#### [Task]
The entries below contain a line with "5. Who reads" and a line with "Does any line hold ScalarE's". Quote exactly those two lines and all lines between them.

Recorded data
<<<<

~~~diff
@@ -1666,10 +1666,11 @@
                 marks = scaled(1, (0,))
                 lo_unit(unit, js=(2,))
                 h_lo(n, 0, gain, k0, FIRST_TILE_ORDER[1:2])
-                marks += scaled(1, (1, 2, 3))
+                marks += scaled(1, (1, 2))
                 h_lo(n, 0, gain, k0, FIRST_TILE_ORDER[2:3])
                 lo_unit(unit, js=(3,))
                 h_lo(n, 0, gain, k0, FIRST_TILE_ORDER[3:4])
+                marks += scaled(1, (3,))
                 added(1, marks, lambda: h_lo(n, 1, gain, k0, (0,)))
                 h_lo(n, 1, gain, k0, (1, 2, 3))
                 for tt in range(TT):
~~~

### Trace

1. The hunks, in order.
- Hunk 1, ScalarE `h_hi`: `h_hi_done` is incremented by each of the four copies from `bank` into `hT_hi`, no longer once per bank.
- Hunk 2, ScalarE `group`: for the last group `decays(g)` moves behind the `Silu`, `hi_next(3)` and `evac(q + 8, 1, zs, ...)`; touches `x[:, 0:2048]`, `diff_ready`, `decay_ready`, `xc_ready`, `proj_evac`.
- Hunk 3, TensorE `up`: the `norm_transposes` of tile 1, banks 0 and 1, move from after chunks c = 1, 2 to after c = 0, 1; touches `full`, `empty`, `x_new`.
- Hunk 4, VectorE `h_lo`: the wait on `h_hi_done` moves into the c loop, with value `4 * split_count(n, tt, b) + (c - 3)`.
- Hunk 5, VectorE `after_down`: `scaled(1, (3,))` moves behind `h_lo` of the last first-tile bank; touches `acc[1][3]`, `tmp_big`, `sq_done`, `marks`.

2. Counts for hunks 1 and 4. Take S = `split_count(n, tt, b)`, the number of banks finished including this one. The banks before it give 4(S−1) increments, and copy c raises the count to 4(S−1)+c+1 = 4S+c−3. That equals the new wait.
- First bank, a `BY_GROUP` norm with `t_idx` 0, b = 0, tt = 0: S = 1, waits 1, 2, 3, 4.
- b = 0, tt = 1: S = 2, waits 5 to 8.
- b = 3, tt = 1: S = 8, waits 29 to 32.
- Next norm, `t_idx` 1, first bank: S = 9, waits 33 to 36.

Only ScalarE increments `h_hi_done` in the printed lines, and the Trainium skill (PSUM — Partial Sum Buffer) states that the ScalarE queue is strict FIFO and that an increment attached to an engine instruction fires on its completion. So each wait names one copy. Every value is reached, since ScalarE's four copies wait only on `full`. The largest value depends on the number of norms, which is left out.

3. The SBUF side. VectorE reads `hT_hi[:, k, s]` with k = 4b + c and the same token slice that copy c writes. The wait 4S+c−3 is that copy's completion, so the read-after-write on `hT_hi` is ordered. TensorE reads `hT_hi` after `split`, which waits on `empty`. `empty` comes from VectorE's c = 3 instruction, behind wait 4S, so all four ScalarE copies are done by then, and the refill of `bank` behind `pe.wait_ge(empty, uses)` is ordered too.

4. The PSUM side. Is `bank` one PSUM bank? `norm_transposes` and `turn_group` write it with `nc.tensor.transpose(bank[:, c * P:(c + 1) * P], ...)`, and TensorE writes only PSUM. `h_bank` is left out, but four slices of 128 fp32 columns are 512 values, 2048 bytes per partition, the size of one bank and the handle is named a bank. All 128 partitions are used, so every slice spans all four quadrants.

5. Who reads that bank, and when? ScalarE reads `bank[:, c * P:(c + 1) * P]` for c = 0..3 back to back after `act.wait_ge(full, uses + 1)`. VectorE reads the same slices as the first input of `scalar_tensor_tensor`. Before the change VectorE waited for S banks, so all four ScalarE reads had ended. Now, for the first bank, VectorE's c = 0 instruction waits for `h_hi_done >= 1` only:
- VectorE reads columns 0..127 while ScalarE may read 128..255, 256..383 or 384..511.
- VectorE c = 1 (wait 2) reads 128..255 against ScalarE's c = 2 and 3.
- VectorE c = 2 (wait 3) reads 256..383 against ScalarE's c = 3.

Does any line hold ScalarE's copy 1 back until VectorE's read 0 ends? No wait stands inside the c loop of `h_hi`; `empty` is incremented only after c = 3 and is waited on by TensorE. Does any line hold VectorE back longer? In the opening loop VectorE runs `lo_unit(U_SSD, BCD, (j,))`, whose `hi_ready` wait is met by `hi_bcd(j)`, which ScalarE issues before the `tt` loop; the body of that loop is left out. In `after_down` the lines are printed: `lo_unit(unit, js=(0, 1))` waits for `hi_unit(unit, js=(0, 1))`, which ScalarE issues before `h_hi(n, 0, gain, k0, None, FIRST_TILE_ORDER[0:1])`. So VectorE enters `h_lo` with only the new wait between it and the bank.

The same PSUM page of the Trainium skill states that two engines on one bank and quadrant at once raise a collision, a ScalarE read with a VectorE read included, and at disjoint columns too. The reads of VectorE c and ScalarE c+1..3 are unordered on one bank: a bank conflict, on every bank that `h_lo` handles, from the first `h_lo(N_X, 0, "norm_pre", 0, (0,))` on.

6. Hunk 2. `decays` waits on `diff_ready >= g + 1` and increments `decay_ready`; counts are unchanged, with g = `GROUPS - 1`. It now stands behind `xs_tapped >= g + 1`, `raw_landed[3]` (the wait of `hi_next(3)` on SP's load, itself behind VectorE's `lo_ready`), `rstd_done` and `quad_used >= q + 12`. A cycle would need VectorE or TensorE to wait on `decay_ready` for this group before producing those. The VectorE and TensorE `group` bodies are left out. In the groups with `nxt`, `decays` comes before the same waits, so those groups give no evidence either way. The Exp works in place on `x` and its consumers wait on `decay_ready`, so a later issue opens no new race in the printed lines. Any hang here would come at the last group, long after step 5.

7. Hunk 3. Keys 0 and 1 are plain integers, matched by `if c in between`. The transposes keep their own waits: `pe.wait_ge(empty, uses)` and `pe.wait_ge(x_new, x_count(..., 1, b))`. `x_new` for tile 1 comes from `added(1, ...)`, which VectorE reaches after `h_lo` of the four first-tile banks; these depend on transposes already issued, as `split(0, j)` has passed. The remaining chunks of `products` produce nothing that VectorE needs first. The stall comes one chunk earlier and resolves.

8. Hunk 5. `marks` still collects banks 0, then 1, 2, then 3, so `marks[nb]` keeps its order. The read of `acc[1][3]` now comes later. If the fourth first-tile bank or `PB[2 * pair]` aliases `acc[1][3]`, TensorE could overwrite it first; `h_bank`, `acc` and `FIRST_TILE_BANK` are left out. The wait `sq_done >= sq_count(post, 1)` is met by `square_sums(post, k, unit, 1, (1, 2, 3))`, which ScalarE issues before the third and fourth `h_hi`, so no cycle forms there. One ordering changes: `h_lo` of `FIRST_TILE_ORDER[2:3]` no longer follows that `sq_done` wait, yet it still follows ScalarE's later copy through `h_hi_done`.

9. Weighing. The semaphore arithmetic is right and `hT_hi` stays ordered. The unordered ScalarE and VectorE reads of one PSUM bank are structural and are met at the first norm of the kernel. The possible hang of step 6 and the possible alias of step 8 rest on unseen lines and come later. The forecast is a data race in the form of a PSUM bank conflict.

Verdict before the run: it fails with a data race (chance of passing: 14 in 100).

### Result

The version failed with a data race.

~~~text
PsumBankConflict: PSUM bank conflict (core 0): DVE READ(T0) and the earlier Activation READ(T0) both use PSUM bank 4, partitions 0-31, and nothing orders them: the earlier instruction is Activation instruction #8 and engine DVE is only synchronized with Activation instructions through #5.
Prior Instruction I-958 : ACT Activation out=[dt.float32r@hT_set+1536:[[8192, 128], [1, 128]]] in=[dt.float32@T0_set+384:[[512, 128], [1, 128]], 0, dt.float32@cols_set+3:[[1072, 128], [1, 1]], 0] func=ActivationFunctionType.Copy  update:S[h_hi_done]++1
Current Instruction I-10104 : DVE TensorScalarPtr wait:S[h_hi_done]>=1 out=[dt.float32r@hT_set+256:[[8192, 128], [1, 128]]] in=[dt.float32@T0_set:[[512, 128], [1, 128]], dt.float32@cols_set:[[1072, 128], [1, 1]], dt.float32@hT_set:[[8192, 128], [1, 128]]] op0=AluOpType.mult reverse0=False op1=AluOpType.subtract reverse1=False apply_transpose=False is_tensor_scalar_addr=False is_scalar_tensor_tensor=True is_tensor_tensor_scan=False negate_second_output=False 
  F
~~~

>>>>

#### [Task solution]
5. Who reads that bank, and when? ScalarE reads `bank[:, c * P:(c + 1) * P]` for c = 0..3 back to back after `act.wait_ge(full, uses + 1)`. VectorE reads the same slices as the first input of `scalar_tensor_tensor`. Before the change VectorE waited for S banks, so all four ScalarE reads had ended. Now, for the first bank, VectorE's c = 0 instruction waits for `h_hi_done >= 1` only:
- VectorE reads columns 0..127 while ScalarE may read 128..255, 256..383 or 384..511.
- VectorE c = 1 (wait 2) reads 128..255 against ScalarE's c = 2 and 3.
- VectorE c = 2 (wait 3) reads 256..383 against ScalarE's c = 3.

Does any line hold ScalarE's copy 1 back until VectorE's read 0 ends? No wait stands inside the c loop of `h_hi`; `empty` is incremented only after c = 3 and is waited on by TensorE. Does any line hold VectorE back longer? In the opening loop VectorE runs `lo_unit(U_SSD, BCD, (j,))`, whose `hi_ready` wait is met by `hi_bcd(j)`, which ScalarE issues before the `tt` loop; the body of that loop is left out. In `after_down` the lines are printed: `lo_unit(unit, js=(0, 1))` waits for `hi_unit(unit, js=(0, 1))`, which ScalarE issues before `h_hi(n, 0, gain, k0, None, FIRST_TILE_ORDER[0:1])`. So VectorE enters `h_lo` with only the new wait between it and the bank.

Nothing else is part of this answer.